Data items

___

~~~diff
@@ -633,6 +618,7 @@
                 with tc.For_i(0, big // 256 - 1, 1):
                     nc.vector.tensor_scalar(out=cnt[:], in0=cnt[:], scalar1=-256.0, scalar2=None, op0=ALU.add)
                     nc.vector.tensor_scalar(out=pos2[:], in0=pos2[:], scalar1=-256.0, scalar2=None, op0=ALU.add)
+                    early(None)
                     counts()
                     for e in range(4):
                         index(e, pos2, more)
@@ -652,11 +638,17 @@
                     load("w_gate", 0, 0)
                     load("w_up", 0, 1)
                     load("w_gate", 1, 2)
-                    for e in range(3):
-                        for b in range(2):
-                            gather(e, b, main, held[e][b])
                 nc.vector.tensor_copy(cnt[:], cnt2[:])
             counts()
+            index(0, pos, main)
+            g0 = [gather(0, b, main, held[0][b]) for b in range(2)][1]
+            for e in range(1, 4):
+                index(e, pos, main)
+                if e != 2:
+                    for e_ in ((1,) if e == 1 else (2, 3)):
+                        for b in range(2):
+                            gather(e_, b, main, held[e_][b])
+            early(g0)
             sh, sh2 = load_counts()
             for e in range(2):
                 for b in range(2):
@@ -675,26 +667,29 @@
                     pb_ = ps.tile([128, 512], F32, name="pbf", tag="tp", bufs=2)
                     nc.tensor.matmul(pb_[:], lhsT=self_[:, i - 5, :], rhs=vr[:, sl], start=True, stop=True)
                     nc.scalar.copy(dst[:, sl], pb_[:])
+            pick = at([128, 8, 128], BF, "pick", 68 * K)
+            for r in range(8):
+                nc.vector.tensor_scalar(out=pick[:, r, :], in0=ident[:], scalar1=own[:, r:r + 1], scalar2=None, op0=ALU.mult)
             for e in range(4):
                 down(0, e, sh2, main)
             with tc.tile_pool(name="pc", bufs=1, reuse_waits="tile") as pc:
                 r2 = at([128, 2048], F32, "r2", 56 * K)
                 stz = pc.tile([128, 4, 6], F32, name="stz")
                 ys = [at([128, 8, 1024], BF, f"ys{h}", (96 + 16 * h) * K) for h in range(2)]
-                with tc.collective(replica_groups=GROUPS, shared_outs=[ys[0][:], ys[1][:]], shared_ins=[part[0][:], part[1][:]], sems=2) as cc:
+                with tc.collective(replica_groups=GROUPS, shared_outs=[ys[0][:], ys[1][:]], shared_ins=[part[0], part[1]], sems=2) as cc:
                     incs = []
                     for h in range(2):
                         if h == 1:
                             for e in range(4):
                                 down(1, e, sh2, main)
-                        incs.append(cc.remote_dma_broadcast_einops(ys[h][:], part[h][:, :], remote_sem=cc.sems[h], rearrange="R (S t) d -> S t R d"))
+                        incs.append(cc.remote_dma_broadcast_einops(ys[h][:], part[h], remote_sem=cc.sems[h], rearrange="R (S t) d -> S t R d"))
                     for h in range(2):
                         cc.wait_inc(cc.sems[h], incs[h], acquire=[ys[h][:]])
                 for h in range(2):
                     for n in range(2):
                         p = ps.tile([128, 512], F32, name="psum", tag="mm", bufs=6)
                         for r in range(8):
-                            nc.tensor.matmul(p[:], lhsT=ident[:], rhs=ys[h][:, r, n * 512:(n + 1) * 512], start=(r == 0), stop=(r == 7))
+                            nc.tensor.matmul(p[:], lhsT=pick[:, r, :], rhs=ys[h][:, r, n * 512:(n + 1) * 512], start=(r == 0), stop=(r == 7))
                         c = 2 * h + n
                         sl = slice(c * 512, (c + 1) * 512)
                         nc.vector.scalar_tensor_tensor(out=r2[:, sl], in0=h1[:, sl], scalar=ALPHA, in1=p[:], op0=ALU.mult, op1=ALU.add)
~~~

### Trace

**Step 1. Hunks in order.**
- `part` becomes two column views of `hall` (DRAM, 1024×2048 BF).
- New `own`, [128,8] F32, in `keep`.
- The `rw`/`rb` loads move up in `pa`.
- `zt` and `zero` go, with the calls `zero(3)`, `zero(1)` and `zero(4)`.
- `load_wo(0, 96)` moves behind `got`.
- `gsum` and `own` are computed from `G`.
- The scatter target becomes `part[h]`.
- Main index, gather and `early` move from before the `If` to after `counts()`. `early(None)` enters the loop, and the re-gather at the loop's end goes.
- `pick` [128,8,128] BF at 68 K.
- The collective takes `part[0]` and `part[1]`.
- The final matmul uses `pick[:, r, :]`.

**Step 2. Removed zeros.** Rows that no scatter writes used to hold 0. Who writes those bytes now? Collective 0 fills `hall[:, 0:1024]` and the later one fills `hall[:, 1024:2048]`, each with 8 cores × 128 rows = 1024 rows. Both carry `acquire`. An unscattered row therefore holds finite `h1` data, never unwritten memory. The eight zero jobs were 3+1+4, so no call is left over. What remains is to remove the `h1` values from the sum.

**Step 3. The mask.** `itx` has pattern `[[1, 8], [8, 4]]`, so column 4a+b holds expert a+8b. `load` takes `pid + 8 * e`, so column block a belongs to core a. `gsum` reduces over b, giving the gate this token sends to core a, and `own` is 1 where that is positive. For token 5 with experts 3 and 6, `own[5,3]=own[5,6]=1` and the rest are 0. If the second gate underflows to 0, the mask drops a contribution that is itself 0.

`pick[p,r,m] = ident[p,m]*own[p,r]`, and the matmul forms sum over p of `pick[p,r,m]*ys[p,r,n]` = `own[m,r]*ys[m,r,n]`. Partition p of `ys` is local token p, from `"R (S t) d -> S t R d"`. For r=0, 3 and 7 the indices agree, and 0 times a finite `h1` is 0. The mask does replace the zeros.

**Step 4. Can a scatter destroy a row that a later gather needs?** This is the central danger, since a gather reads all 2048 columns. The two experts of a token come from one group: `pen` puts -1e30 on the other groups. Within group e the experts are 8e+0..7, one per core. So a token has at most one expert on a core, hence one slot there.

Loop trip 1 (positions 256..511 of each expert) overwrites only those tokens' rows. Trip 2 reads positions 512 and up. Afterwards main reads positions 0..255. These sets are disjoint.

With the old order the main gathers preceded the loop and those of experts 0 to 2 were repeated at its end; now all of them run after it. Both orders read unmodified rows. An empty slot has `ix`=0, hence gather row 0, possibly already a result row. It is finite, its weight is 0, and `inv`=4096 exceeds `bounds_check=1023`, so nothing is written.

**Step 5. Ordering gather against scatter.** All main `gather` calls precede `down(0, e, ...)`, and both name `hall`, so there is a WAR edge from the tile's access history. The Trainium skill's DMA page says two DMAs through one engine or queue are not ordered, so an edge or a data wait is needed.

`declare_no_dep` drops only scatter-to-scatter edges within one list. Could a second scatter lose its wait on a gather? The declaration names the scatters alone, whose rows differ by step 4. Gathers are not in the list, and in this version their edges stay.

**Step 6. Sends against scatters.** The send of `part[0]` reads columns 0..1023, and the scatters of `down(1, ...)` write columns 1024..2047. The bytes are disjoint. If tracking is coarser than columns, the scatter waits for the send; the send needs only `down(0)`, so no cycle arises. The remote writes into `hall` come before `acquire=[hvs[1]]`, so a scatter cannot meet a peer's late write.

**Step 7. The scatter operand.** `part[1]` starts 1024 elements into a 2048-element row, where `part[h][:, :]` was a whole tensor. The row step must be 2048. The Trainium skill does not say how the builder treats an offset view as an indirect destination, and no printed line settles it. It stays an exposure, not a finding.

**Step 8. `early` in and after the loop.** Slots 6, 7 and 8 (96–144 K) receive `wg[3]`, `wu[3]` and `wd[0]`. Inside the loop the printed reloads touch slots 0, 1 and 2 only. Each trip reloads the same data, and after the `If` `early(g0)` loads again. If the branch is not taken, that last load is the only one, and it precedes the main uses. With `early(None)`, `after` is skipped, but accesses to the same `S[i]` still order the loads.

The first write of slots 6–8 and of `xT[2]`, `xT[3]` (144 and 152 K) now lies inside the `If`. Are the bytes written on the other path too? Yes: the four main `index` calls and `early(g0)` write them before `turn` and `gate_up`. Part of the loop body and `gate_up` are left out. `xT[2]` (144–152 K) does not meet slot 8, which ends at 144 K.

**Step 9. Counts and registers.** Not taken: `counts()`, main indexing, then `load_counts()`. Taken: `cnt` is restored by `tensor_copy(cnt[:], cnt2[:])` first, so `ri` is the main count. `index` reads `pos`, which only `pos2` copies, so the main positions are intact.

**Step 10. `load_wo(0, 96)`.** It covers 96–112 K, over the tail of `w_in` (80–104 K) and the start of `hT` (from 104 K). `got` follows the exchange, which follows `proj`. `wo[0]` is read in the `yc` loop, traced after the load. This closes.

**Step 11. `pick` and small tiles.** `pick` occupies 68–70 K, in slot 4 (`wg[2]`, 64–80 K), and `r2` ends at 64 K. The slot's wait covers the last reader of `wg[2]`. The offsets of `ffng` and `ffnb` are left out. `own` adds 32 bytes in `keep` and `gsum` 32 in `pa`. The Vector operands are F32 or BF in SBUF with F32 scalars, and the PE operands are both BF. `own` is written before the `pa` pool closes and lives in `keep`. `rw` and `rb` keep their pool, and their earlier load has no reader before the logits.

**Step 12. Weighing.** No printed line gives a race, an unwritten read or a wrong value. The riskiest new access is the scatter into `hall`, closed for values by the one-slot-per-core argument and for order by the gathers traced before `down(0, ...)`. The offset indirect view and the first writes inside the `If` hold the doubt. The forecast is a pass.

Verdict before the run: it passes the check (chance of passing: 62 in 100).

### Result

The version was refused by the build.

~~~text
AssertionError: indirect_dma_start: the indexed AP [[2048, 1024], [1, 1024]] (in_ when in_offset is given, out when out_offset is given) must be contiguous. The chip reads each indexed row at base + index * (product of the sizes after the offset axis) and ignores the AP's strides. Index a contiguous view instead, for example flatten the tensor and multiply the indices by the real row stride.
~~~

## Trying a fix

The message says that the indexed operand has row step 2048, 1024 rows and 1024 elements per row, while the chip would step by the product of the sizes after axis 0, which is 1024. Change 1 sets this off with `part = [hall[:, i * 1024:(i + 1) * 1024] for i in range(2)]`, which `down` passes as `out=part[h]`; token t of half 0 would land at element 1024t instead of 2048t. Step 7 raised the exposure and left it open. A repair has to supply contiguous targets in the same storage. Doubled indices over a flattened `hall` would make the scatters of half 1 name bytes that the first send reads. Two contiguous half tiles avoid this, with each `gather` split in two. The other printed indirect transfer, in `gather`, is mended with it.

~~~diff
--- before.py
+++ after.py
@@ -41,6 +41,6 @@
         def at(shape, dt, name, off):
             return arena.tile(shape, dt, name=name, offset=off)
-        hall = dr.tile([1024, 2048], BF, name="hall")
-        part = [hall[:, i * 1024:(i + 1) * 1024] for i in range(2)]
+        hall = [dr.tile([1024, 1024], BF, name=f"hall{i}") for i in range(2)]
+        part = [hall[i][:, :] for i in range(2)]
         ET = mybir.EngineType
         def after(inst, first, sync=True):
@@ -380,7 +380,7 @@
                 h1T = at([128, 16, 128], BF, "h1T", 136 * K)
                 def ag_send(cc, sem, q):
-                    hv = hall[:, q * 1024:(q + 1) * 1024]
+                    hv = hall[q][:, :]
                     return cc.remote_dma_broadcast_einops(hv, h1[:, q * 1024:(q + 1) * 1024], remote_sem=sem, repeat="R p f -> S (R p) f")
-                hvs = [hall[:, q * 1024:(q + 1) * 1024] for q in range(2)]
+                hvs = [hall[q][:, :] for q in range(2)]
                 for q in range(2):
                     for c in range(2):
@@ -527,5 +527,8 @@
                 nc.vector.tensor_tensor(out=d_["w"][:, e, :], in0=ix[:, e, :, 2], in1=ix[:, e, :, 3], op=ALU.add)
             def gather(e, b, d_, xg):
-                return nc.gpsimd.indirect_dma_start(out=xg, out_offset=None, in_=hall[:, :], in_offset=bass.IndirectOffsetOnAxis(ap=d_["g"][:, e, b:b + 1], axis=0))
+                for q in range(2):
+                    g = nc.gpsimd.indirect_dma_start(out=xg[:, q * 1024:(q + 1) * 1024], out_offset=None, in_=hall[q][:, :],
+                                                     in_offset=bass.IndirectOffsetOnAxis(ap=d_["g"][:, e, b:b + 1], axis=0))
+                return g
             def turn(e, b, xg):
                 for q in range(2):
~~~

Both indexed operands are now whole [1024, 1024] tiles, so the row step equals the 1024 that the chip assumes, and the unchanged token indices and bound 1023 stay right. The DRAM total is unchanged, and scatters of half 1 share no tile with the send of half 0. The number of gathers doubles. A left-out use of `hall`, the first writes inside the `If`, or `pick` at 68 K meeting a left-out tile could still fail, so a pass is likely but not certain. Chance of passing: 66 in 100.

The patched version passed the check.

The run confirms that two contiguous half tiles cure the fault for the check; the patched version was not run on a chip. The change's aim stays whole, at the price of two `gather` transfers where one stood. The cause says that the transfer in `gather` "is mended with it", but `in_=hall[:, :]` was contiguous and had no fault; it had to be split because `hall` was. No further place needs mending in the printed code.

___

[WHAT IS NEEDED]:
Identify all lines in the records above with the word "drops".

[SOLUTION TO THIS TASK]:
**Step 3. The mask.** `itx` has pattern `[[1, 8], [8, 4]]`, so column 4a+b holds expert a+8b. `load` takes `pid + 8 * e`, so column block a belongs to core a. `gsum` reduces over b, giving the gate this token sends to core a, and `own` is 1 where that is positive. For token 5 with experts 3 and 6, `own[5,3]=own[5,6]=1` and the rest are 0. If the second gate underflows to 0, the mask drops a contribution that is itself 0.
`declare_no_dep` drops only scatter-to-scatter edges within one list. Could a second scatter lose its wait on a gather? The declaration names the scatters alone, whose rows differ by step 4. Gathers are not in the list, and in this version their edges stay.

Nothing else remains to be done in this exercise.